Collection entries:
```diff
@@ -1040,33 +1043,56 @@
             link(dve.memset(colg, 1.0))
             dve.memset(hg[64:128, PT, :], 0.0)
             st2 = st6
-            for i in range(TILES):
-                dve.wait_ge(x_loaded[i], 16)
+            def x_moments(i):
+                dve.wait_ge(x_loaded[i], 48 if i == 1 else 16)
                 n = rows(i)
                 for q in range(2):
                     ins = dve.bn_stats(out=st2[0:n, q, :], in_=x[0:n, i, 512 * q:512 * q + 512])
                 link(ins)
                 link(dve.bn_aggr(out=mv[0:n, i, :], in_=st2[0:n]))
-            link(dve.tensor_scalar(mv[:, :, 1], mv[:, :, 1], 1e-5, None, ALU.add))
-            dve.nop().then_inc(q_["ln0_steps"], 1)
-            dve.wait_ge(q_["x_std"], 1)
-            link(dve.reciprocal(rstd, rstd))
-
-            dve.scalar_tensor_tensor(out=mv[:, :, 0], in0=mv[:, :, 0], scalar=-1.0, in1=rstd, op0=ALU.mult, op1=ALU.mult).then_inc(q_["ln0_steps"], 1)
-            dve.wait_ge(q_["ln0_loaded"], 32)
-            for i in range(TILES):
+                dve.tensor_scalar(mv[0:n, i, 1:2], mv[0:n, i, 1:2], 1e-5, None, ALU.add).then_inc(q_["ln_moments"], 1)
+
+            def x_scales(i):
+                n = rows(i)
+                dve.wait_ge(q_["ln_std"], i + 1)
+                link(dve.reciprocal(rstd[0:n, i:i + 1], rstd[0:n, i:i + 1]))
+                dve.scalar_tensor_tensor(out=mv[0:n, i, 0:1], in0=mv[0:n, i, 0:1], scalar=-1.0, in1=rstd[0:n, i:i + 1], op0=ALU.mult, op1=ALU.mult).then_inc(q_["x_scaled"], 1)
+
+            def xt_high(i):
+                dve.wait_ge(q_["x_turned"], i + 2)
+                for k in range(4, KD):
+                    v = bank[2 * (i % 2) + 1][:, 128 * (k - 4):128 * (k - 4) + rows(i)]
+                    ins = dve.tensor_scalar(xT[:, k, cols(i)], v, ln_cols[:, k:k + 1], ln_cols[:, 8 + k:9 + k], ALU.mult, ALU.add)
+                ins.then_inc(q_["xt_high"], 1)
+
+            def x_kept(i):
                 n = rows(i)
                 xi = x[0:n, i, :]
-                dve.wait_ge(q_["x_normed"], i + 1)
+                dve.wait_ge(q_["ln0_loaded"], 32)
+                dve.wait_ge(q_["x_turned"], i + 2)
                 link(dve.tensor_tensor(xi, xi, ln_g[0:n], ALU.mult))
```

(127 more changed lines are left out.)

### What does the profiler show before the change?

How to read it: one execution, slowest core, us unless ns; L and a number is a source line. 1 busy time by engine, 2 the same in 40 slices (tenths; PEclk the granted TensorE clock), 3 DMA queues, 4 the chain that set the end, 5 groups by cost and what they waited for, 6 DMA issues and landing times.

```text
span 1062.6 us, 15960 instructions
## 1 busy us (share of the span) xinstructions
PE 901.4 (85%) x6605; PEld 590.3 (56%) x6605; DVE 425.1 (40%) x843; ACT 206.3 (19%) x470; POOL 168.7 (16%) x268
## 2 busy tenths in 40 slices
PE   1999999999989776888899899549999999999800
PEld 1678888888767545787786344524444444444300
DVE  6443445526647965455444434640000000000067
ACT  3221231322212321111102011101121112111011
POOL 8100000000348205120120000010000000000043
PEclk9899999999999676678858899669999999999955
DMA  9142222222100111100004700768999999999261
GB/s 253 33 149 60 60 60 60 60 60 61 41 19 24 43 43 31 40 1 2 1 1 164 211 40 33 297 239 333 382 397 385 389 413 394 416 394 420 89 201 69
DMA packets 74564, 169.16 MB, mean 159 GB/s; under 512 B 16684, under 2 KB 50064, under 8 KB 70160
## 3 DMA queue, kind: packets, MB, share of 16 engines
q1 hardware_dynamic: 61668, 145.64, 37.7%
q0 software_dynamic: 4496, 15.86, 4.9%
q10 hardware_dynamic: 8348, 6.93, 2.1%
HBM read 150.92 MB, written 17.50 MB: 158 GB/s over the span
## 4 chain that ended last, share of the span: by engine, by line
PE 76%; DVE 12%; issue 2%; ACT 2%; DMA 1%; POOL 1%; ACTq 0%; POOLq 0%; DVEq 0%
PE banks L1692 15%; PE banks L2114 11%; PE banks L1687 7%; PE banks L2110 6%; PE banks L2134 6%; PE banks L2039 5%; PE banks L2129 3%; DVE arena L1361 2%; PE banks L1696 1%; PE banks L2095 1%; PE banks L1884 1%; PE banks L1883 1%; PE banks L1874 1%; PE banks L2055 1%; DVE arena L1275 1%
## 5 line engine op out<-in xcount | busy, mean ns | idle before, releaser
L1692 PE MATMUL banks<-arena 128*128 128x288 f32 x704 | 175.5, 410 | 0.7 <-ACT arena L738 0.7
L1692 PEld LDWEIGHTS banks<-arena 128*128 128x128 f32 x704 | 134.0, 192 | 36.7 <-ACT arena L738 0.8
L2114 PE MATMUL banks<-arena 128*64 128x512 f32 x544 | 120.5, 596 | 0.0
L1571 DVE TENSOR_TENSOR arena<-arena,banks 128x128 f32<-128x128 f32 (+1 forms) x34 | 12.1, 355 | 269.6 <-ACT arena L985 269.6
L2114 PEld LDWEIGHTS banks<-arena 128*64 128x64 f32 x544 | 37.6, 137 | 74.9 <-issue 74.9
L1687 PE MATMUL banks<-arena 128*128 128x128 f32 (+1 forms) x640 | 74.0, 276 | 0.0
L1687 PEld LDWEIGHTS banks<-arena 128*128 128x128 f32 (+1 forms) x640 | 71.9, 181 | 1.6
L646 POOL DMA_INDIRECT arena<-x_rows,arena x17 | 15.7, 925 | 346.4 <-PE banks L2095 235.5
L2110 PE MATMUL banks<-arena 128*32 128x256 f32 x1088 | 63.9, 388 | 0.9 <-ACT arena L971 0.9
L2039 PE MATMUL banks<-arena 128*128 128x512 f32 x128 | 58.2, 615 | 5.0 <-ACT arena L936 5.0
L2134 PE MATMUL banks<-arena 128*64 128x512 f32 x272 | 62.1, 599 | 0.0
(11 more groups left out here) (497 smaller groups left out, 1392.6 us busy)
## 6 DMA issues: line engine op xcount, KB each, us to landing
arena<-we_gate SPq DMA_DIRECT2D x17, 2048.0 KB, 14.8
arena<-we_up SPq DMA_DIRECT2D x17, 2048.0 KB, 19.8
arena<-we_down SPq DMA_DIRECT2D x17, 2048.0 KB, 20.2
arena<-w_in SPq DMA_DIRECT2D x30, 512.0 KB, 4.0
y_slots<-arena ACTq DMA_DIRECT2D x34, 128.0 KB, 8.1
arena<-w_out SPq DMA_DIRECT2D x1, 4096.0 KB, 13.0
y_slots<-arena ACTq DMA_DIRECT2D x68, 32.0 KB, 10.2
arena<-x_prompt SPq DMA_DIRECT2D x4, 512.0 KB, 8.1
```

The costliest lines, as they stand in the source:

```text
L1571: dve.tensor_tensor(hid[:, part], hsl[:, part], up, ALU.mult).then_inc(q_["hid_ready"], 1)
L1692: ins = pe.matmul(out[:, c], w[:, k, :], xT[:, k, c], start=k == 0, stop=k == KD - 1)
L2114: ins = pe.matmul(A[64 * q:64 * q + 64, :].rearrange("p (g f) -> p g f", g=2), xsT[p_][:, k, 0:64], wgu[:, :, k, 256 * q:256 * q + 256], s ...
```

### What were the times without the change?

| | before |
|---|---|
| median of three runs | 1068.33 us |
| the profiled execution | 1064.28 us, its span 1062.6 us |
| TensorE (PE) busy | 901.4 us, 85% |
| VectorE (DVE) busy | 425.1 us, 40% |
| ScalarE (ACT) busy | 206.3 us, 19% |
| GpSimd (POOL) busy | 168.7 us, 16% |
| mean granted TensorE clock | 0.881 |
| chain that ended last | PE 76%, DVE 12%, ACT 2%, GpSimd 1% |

**Your instructions**
Locate the word "source" in the data above. Copy every line carrying it.

**Written solution**
How to read it: one execution, slowest core, us unless ns; L and a number is a source line. 1 busy time by engine, 2 the same in 40 slices (tenths; PEclk the granted TensorE clock), 3 DMA queues, 4 the chain that set the end, 5 groups by cost and what they waited for, 6 DMA issues and landing times.
The costliest lines, as they stand in the source:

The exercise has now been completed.